# Work request
Report every line of the entries that contains the word "mean".

══════════

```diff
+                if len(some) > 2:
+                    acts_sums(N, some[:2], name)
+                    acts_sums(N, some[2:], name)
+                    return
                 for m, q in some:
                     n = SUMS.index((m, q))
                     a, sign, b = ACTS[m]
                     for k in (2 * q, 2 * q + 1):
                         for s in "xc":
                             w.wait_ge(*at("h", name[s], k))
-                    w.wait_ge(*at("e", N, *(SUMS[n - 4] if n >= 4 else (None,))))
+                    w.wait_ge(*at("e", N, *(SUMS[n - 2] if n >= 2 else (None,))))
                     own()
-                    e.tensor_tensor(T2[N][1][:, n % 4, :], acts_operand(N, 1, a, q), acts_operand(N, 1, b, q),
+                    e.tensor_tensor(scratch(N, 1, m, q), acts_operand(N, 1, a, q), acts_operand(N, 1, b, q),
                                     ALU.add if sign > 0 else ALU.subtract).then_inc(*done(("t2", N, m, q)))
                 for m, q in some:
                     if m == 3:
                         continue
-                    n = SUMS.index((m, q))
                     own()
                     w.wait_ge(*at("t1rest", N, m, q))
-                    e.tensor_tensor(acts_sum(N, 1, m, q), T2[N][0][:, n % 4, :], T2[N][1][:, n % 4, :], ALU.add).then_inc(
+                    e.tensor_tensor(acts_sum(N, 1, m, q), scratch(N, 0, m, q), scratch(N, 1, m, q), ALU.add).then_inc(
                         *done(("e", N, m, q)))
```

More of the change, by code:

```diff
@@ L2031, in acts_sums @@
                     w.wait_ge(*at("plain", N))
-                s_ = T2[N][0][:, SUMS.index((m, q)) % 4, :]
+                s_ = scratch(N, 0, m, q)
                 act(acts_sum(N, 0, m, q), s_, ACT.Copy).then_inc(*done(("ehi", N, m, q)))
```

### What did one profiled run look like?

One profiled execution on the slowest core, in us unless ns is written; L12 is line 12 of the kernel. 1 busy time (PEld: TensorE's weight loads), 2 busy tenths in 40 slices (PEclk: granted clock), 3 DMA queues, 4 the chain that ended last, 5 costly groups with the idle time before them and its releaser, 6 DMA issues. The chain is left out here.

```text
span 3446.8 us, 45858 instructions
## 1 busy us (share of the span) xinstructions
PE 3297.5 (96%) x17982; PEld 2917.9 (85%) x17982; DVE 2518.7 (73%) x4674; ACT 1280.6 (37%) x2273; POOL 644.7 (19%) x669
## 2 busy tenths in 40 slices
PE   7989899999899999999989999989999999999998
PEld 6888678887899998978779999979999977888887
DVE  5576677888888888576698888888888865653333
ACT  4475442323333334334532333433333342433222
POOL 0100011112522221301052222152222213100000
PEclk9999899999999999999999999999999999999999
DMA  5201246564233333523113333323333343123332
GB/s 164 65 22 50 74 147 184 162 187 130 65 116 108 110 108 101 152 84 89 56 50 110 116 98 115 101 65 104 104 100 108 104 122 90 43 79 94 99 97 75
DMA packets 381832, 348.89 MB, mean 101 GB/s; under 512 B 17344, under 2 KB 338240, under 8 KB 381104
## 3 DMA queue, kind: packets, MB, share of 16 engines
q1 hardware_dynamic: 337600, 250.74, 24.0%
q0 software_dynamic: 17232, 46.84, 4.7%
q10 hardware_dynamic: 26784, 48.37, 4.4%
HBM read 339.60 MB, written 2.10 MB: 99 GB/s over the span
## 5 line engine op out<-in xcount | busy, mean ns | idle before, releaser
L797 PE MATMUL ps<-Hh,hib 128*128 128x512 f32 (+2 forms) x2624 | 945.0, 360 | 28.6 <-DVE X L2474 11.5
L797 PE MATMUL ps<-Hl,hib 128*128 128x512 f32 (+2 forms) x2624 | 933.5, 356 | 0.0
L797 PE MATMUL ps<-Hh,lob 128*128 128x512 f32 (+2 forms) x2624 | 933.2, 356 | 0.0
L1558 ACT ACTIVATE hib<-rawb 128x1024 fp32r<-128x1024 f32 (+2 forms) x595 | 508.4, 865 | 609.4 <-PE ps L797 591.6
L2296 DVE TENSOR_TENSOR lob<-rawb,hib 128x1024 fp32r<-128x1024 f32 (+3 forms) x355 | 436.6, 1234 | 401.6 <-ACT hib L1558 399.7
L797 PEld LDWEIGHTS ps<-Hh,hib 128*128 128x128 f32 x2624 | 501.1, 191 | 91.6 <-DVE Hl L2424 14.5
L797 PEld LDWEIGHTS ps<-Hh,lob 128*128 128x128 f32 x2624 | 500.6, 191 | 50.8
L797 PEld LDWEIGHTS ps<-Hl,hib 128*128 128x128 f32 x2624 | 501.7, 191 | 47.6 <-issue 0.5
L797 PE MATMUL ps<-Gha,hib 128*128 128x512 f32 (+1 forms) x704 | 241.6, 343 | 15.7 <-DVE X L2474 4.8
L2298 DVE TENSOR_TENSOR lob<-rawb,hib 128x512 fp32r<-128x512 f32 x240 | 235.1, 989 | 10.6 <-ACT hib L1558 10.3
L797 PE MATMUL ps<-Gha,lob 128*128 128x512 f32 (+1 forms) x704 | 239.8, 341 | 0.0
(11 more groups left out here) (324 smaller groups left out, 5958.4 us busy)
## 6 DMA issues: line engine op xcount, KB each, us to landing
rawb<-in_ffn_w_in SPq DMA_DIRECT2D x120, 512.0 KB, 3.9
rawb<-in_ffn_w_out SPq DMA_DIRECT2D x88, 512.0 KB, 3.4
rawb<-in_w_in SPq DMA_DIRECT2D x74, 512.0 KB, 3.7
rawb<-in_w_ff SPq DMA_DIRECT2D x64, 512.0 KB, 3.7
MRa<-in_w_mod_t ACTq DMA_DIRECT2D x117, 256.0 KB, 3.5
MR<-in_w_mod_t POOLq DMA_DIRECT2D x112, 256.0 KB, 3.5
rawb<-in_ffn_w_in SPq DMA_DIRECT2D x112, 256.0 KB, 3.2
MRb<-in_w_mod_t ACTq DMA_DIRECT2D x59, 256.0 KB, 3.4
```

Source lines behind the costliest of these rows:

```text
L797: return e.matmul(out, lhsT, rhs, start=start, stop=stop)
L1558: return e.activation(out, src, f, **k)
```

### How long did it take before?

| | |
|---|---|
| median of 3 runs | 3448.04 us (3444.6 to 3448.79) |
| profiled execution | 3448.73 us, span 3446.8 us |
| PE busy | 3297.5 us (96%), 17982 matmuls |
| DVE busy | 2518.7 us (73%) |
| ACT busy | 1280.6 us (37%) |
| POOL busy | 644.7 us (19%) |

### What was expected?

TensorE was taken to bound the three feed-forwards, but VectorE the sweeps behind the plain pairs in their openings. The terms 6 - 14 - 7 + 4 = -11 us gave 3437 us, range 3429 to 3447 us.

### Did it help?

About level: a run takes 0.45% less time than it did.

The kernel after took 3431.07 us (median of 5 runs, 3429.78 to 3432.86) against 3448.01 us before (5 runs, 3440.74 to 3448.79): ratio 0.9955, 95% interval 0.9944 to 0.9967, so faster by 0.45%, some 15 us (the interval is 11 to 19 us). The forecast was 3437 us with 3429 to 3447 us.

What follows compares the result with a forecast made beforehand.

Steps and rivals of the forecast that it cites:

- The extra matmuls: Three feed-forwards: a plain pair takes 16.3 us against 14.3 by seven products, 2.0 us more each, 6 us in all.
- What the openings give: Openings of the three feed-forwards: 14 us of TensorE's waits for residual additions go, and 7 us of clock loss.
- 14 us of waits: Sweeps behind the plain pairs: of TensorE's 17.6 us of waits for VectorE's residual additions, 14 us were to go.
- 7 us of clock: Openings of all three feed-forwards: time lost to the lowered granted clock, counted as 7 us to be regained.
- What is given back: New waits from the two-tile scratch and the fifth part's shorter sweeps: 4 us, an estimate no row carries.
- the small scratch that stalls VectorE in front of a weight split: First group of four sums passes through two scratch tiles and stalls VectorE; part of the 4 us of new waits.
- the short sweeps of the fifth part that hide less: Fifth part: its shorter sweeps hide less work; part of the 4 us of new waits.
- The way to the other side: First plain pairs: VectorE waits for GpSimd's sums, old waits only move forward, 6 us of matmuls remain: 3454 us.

══════════

# Response for this exercise
DMA packets 381832, 348.89 MB, mean 101 GB/s; under 512 B 17344, under 2 KB 338240, under 8 KB 381104
## 5 line engine op out<-in xcount | busy, mean ns | idle before, releaser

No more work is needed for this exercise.